* _DATA EXTRACT_:
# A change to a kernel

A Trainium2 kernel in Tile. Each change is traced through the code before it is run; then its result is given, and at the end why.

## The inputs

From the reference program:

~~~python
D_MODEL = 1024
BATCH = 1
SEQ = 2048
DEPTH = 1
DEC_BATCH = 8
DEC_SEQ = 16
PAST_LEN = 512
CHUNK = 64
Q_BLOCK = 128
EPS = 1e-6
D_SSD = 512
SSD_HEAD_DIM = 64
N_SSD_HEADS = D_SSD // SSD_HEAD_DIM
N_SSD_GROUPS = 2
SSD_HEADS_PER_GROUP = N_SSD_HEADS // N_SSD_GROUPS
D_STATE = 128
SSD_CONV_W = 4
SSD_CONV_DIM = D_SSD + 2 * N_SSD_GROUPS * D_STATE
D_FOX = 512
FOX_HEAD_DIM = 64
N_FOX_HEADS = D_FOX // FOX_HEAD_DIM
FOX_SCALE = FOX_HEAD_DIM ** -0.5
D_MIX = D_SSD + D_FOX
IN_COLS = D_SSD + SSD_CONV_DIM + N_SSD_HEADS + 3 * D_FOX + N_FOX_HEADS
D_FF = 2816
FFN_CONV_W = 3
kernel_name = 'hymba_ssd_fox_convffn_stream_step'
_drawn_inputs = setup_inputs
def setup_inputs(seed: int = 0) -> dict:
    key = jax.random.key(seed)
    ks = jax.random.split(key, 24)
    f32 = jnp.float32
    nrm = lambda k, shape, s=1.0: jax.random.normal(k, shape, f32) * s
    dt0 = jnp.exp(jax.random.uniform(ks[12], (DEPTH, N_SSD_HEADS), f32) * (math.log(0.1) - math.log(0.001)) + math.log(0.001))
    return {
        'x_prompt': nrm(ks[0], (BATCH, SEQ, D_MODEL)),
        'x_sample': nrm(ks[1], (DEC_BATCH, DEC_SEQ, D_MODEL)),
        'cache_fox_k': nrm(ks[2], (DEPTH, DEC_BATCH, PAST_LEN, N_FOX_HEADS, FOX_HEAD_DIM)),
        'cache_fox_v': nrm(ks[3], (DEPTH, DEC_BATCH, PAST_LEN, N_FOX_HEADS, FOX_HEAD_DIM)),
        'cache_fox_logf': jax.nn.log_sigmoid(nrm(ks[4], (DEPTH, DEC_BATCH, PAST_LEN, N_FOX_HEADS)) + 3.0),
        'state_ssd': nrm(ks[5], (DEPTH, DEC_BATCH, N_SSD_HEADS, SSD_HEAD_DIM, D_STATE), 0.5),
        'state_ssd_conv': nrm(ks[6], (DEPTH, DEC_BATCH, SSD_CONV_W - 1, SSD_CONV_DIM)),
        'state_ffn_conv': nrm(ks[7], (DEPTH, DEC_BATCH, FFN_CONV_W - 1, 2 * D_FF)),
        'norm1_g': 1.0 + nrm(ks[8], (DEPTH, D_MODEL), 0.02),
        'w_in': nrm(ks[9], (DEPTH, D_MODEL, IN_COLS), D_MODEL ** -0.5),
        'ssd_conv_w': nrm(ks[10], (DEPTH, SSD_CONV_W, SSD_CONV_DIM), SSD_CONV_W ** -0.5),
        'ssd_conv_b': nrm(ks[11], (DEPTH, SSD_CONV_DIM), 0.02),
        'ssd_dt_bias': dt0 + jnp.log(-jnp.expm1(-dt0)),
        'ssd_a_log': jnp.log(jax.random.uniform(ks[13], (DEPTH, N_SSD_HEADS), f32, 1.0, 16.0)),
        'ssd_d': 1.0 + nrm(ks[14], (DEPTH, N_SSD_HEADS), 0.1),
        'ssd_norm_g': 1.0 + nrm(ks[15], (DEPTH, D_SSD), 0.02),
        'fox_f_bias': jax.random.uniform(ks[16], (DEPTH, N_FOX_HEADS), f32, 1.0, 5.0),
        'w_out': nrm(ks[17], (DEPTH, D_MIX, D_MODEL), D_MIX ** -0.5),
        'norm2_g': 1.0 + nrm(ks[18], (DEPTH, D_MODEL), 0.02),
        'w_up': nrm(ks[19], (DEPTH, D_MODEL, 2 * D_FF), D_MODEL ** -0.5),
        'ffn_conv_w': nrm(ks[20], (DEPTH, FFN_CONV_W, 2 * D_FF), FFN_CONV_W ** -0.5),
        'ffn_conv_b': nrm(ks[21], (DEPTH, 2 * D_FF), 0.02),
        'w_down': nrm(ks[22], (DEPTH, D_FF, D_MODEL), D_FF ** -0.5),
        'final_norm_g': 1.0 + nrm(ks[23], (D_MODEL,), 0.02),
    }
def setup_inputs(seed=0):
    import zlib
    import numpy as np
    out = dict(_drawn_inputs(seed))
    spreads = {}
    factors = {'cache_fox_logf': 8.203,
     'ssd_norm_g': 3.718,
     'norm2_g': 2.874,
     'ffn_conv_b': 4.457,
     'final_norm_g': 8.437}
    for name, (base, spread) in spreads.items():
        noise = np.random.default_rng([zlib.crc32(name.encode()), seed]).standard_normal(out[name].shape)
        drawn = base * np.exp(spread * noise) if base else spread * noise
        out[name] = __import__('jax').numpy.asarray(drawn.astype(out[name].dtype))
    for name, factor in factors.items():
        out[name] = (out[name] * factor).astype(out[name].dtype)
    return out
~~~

* _ABOUT THIS EXERCISE_: Lines containing the word "items" must be found in the data above and copied.

* _WORKED SOLUTION_:
    for name, (base, spread) in spreads.items():
    for name, factor in factors.items():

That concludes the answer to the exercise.